■ Exercise instructions: Every line in the material below that includes "axis" should be copied.
Data for processing Block Start
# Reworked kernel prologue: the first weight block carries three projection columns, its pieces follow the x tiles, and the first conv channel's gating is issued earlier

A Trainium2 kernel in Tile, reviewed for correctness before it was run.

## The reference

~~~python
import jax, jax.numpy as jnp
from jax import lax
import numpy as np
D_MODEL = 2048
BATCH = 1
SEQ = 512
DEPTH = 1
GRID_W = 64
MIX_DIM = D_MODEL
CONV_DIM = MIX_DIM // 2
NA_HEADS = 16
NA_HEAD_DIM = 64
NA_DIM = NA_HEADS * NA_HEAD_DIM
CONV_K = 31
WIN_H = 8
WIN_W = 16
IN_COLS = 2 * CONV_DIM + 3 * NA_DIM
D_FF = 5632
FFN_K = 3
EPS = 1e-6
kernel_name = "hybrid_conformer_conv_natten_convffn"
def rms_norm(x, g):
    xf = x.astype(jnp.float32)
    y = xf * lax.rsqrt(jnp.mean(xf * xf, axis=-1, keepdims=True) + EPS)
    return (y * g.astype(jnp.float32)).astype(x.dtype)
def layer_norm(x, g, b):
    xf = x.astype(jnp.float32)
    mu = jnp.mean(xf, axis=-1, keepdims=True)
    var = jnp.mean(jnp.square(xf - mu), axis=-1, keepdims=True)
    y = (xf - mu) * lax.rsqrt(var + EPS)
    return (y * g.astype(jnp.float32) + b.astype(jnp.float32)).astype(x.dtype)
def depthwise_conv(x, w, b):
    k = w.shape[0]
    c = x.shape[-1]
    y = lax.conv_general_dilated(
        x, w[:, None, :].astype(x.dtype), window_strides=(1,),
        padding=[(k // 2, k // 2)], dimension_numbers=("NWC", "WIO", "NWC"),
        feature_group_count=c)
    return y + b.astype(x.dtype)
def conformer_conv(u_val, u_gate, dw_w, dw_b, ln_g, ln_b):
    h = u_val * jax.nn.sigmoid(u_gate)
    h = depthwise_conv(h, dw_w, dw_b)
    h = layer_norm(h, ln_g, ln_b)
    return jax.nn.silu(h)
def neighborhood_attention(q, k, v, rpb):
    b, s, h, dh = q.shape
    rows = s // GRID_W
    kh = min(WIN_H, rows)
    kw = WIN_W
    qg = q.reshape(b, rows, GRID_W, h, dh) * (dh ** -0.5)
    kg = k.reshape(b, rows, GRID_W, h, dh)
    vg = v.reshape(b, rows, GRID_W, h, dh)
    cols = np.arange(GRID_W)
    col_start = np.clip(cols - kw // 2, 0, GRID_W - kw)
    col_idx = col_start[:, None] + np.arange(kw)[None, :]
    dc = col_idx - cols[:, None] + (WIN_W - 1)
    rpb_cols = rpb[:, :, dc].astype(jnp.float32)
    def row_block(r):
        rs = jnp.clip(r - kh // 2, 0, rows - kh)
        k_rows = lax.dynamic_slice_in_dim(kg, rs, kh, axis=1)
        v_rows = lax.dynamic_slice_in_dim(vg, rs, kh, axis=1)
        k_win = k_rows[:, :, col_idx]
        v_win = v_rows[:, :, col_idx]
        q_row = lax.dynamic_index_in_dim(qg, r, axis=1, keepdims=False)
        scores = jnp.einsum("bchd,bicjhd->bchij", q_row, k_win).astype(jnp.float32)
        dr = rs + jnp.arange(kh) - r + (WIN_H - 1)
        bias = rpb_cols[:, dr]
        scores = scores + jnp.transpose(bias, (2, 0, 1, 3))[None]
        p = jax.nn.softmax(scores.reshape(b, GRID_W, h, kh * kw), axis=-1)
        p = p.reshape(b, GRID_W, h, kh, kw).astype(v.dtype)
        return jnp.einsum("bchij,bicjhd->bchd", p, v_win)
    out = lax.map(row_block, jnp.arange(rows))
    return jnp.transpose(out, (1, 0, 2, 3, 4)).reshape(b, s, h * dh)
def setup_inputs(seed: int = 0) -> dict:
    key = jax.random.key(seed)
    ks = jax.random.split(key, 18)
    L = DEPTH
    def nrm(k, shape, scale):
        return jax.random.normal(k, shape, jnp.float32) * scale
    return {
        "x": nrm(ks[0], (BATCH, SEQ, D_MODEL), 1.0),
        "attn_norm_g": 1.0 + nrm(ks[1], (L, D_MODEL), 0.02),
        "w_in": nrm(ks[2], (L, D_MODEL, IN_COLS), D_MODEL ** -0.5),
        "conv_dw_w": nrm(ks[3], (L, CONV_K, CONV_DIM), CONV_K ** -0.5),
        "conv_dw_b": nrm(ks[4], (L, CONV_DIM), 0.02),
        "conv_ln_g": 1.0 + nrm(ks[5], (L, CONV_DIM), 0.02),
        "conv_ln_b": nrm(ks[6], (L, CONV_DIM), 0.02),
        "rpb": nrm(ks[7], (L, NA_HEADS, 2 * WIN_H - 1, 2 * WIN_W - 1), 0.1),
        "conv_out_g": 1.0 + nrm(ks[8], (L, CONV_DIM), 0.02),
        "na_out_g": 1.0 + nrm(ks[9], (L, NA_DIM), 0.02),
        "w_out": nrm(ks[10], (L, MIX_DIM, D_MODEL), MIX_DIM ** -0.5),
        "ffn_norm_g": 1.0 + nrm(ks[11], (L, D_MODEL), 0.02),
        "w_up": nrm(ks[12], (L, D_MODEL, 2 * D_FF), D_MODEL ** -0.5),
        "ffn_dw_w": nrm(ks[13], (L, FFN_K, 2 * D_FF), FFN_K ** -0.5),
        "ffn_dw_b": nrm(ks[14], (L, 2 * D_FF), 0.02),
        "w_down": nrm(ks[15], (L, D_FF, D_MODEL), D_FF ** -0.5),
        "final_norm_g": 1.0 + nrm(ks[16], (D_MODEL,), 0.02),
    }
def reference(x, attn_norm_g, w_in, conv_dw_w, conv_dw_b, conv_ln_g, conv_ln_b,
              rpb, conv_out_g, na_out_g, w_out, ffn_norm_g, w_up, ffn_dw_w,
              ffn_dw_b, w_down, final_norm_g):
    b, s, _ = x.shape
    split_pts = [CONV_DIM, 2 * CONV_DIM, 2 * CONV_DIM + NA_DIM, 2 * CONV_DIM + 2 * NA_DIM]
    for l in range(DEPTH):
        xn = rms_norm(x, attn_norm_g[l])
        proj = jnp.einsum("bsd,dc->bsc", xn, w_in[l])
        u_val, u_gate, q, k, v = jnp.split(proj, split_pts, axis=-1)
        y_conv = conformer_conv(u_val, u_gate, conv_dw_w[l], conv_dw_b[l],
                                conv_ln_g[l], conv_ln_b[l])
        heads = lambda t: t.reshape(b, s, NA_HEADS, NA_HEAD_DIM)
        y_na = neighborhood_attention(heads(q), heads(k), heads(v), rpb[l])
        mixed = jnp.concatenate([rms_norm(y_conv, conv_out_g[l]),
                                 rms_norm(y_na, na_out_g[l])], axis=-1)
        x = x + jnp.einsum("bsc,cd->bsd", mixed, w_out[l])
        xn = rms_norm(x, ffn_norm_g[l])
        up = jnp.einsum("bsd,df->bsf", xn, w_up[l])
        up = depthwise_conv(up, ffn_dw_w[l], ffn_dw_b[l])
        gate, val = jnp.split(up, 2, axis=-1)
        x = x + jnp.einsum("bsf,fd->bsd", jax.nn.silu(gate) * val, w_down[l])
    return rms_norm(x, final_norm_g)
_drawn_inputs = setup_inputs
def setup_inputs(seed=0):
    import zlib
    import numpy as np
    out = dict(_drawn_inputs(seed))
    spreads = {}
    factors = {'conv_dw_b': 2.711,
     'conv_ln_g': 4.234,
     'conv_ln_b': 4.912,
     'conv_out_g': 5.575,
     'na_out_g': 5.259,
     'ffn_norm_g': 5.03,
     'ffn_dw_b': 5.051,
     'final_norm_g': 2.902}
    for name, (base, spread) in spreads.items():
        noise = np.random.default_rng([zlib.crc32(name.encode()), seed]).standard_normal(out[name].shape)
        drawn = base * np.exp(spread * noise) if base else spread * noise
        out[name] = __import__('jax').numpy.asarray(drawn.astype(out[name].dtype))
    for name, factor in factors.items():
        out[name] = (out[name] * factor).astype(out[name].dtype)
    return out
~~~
Data for processing Block End
■ Response to this task:
    y = xf * lax.rsqrt(jnp.mean(xf * xf, axis=-1, keepdims=True) + EPS)
    mu = jnp.mean(xf, axis=-1, keepdims=True)
    var = jnp.mean(jnp.square(xf - mu), axis=-1, keepdims=True)
        k_rows = lax.dynamic_slice_in_dim(kg, rs, kh, axis=1)
        v_rows = lax.dynamic_slice_in_dim(vg, rs, kh, axis=1)
        q_row = lax.dynamic_index_in_dim(qg, r, axis=1, keepdims=False)
        p = jax.nn.softmax(scores.reshape(b, GRID_W, h, kh * kw), axis=-1)
        u_val, u_gate, q, k, v = jnp.split(proj, split_pts, axis=-1)
                                 rms_norm(y_na, na_out_g[l])], axis=-1)
        gate, val = jnp.split(up, 2, axis=-1)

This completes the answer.